Stored data entries >>
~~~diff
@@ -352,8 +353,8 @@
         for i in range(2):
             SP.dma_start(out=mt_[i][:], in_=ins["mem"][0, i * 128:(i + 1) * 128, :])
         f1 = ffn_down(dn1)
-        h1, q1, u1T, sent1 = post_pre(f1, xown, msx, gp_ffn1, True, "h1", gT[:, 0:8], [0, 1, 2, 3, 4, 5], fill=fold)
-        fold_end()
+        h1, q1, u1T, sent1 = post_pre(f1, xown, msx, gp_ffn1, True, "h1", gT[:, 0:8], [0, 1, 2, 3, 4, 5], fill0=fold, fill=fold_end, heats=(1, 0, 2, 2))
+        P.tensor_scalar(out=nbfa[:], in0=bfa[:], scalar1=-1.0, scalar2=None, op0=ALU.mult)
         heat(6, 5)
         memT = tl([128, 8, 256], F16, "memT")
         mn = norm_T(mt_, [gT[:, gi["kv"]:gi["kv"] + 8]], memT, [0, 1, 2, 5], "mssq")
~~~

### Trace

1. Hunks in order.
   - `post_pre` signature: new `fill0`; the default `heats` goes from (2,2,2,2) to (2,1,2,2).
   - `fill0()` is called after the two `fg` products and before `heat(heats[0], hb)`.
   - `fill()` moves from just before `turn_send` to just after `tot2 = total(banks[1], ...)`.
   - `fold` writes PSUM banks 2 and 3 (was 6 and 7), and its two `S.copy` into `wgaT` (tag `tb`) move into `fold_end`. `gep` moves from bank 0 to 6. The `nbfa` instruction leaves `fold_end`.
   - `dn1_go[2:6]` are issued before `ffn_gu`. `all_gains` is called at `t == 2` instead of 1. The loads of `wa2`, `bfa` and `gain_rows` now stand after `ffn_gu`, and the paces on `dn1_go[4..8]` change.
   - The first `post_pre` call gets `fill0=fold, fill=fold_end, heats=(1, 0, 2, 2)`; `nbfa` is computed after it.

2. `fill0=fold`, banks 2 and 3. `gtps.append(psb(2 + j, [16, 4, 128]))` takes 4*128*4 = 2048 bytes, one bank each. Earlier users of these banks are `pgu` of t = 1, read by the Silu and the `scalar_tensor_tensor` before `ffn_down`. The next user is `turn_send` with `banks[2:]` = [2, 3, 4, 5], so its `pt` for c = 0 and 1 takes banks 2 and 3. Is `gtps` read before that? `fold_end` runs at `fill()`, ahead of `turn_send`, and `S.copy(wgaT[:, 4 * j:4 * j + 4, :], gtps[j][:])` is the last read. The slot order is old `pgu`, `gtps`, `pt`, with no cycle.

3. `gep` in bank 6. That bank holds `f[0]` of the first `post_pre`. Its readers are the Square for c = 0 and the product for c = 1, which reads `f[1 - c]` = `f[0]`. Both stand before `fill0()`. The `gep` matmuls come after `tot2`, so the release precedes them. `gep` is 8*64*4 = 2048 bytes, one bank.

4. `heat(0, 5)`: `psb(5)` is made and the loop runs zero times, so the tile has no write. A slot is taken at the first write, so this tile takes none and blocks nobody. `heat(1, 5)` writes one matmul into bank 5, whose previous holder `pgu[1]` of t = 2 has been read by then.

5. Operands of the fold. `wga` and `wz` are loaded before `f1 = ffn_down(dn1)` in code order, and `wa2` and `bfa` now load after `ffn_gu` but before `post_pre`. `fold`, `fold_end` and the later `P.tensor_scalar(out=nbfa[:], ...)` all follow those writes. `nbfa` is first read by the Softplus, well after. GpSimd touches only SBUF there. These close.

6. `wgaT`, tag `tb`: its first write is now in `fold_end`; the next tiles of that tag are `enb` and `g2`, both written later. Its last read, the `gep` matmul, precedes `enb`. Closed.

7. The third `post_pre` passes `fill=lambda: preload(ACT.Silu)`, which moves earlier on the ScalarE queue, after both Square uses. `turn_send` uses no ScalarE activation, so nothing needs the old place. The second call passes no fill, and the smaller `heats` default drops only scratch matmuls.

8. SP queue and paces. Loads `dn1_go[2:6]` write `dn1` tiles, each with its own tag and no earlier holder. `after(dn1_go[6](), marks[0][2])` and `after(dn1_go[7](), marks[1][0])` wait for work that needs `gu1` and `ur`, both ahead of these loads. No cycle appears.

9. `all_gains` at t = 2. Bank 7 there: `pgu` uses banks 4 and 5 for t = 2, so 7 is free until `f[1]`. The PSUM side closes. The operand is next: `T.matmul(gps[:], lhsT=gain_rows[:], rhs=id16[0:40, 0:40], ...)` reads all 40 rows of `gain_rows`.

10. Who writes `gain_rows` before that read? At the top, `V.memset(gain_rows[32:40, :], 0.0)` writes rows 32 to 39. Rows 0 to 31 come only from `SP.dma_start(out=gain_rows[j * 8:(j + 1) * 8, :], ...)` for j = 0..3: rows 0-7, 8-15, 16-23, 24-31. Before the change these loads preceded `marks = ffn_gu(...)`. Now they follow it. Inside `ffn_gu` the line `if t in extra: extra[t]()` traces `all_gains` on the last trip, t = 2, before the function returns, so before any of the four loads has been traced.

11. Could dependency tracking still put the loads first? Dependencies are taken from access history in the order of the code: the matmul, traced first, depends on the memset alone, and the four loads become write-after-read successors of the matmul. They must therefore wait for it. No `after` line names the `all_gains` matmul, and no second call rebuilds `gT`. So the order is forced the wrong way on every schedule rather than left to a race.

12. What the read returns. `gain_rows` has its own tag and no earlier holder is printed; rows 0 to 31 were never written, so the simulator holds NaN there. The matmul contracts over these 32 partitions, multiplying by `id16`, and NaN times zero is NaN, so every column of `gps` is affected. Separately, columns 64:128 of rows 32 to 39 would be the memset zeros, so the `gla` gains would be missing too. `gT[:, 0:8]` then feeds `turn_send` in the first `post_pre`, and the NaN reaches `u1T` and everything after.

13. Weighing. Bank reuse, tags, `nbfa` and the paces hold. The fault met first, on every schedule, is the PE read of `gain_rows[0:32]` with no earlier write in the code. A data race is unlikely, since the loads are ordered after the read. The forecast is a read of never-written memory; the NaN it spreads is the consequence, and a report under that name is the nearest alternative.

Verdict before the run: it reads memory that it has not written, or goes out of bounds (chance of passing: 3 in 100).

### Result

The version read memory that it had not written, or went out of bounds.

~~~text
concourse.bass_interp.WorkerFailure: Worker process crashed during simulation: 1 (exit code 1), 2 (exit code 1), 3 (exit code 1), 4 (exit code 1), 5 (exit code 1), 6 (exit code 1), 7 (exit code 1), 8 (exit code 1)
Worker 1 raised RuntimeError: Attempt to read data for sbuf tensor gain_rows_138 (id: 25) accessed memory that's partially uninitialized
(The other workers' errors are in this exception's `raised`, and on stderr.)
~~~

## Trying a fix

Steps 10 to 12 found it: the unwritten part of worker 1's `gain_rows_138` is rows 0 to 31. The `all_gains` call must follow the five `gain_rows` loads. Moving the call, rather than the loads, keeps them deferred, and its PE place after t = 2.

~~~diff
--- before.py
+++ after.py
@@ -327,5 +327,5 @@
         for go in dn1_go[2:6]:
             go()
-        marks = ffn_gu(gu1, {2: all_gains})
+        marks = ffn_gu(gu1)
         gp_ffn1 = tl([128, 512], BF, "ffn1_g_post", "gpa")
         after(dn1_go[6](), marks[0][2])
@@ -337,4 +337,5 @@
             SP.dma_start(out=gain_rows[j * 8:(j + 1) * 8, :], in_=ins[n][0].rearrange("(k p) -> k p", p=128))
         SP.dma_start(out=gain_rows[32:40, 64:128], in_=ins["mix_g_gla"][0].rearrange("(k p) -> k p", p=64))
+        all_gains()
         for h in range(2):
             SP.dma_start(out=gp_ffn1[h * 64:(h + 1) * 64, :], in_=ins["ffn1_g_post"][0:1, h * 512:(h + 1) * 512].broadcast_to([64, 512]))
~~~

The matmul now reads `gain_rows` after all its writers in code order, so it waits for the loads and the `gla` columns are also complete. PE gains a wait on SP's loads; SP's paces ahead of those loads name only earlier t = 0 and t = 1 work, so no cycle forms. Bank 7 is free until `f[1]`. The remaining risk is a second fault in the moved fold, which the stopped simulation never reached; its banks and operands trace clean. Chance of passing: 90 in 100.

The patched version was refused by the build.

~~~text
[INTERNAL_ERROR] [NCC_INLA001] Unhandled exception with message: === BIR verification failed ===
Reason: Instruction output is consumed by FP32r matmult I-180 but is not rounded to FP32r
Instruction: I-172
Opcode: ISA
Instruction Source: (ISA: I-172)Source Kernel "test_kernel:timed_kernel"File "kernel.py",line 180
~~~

TASK TO COMPLETE >> Begin with the first line of the data above and, please, print each line exactly until you have printed the line containing "writes PSUM banks"; print nothing else.

YOUR RESPONSE >>
~~~diff
@@ -352,8 +353,8 @@
         for i in range(2):
             SP.dma_start(out=mt_[i][:], in_=ins["mem"][0, i * 128:(i + 1) * 128, :])
         f1 = ffn_down(dn1)
-        h1, q1, u1T, sent1 = post_pre(f1, xown, msx, gp_ffn1, True, "h1", gT[:, 0:8], [0, 1, 2, 3, 4, 5], fill=fold)
-        fold_end()
+        h1, q1, u1T, sent1 = post_pre(f1, xown, msx, gp_ffn1, True, "h1", gT[:, 0:8], [0, 1, 2, 3, 4, 5], fill0=fold, fill=fold_end, heats=(1, 0, 2, 2))
+        P.tensor_scalar(out=nbfa[:], in0=bfa[:], scalar1=-1.0, scalar2=None, op0=ALU.mult)
         heat(6, 5)
         memT = tl([128, 8, 256], F16, "memT")
         mn = norm_T(mt_, [gT[:, gi["kv"]:gi["kv"] + 8]], memT, [0, 1, 2, 5], "mssq")
~~~

### Trace

1. Hunks in order.
   - `post_pre` signature: new `fill0`; the default `heats` goes from (2,2,2,2) to (2,1,2,2).
   - `fill0()` is called after the two `fg` products and before `heat(heats[0], hb)`.
   - `fill()` moves from just before `turn_send` to just after `tot2 = total(banks[1], ...)`.
   - `fold` writes PSUM banks 2 and 3 (was 6 and 7), and its two `S.copy` into `wgaT` (tag `tb`) move into `fold_end`. `gep` moves from bank 0 to 6. The `nbfa` instruction leaves `fold_end`.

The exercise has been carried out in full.